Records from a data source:
::::::::
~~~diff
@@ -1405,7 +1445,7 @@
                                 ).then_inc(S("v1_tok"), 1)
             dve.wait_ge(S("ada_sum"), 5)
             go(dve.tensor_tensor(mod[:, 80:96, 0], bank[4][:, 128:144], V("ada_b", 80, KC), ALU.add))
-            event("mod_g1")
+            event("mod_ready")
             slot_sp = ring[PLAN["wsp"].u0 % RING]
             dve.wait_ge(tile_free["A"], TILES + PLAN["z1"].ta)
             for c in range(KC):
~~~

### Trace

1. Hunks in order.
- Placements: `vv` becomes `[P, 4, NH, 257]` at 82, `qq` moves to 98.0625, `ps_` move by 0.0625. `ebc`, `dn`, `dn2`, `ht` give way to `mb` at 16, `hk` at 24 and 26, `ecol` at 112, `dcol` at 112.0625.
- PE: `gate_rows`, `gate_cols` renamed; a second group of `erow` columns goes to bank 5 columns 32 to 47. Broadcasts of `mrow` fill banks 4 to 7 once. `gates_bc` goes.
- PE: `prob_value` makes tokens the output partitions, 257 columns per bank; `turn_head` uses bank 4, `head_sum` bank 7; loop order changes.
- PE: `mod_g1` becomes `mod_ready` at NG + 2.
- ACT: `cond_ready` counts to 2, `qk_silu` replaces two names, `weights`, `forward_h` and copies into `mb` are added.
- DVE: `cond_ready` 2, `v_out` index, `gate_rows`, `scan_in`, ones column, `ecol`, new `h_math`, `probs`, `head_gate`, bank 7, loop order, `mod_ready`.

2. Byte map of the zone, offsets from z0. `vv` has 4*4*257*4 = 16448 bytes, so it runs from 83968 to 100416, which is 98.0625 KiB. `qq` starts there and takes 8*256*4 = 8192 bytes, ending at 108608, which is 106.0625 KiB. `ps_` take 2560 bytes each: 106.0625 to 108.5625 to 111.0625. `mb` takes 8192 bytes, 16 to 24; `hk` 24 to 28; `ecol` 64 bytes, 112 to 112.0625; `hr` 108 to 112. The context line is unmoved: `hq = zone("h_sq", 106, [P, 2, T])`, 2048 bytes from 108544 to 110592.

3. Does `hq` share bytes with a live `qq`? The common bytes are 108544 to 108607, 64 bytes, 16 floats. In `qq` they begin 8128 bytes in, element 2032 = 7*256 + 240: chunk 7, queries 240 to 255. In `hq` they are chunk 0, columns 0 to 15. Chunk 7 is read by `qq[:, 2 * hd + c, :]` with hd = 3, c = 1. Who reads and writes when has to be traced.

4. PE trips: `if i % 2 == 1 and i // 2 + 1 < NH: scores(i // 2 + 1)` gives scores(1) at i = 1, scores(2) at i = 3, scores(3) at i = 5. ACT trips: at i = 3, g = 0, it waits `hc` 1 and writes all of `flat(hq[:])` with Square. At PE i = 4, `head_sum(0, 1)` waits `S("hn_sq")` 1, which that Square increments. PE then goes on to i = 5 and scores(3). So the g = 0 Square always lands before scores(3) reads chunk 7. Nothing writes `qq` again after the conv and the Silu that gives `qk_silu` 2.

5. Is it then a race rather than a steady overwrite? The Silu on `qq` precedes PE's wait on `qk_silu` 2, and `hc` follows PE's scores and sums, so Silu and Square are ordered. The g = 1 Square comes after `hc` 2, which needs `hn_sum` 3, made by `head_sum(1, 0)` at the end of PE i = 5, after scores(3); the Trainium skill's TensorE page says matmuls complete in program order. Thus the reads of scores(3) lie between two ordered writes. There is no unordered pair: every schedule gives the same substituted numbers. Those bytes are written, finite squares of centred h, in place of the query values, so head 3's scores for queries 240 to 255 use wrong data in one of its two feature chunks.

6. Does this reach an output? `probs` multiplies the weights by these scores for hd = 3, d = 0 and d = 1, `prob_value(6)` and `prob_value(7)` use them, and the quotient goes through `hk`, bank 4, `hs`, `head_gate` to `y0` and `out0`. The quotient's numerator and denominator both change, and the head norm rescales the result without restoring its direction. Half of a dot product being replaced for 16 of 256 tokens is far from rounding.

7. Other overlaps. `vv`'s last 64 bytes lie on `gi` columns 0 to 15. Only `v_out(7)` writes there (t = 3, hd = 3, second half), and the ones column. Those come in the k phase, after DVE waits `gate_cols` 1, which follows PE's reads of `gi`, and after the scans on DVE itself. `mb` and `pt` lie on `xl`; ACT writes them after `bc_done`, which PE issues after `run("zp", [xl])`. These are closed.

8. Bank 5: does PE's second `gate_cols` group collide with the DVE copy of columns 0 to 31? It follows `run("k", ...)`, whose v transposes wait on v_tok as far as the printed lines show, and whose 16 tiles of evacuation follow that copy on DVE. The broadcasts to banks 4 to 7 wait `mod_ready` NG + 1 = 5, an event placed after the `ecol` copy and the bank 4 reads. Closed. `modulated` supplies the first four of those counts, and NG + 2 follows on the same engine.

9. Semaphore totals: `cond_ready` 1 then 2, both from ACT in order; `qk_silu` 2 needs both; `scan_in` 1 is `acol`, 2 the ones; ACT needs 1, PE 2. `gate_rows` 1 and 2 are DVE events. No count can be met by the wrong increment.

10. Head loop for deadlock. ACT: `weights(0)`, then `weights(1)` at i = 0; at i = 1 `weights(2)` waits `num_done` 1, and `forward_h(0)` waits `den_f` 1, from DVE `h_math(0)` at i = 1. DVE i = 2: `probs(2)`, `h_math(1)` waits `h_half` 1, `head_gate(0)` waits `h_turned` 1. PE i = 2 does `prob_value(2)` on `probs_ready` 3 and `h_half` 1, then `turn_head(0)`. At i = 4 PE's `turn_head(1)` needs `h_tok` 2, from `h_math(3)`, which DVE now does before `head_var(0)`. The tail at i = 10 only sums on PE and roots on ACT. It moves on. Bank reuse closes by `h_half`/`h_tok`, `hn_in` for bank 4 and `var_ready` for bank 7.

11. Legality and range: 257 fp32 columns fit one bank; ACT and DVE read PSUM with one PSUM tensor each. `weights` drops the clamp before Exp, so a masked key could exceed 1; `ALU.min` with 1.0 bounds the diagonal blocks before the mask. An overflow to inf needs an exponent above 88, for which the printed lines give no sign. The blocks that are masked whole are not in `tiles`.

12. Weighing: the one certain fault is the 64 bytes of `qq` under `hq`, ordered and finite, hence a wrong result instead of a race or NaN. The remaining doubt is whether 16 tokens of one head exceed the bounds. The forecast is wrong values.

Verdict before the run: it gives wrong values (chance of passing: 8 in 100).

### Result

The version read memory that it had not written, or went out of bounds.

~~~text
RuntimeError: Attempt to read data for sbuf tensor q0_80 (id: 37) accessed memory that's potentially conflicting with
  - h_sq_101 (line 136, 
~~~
::::::::
- Your goal
Only the lines from the beginning of the data above through the line containing "bank 7, loop" should be repeated, exactly as they appear.

- Solution to the problem
~~~diff
@@ -1405,7 +1445,7 @@
                                 ).then_inc(S("v1_tok"), 1)
             dve.wait_ge(S("ada_sum"), 5)
             go(dve.tensor_tensor(mod[:, 80:96, 0], bank[4][:, 128:144], V("ada_b", 80, KC), ALU.add))
-            event("mod_g1")
+            event("mod_ready")
             slot_sp = ring[PLAN["wsp"].u0 % RING]
             dve.wait_ge(tile_free["A"], TILES + PLAN["z1"].ta)
             for c in range(KC):
~~~

### Trace

1. Hunks in order.
- Placements: `vv` becomes `[P, 4, NH, 257]` at 82, `qq` moves to 98.0625, `ps_` move by 0.0625. `ebc`, `dn`, `dn2`, `ht` give way to `mb` at 16, `hk` at 24 and 26, `ecol` at 112, `dcol` at 112.0625.
- PE: `gate_rows`, `gate_cols` renamed; a second group of `erow` columns goes to bank 5 columns 32 to 47. Broadcasts of `mrow` fill banks 4 to 7 once. `gates_bc` goes.
- PE: `prob_value` makes tokens the output partitions, 257 columns per bank; `turn_head` uses bank 4, `head_sum` bank 7; loop order changes.
- PE: `mod_g1` becomes `mod_ready` at NG + 2.
- ACT: `cond_ready` counts to 2, `qk_silu` replaces two names, `weights`, `forward_h` and copies into `mb` are added.
- DVE: `cond_ready` 2, `v_out` index, `gate_rows`, `scan_in`, ones column, `ecol`, new `h_math`, `probs`, `head_gate`, bank 7, loop order, `mod_ready`.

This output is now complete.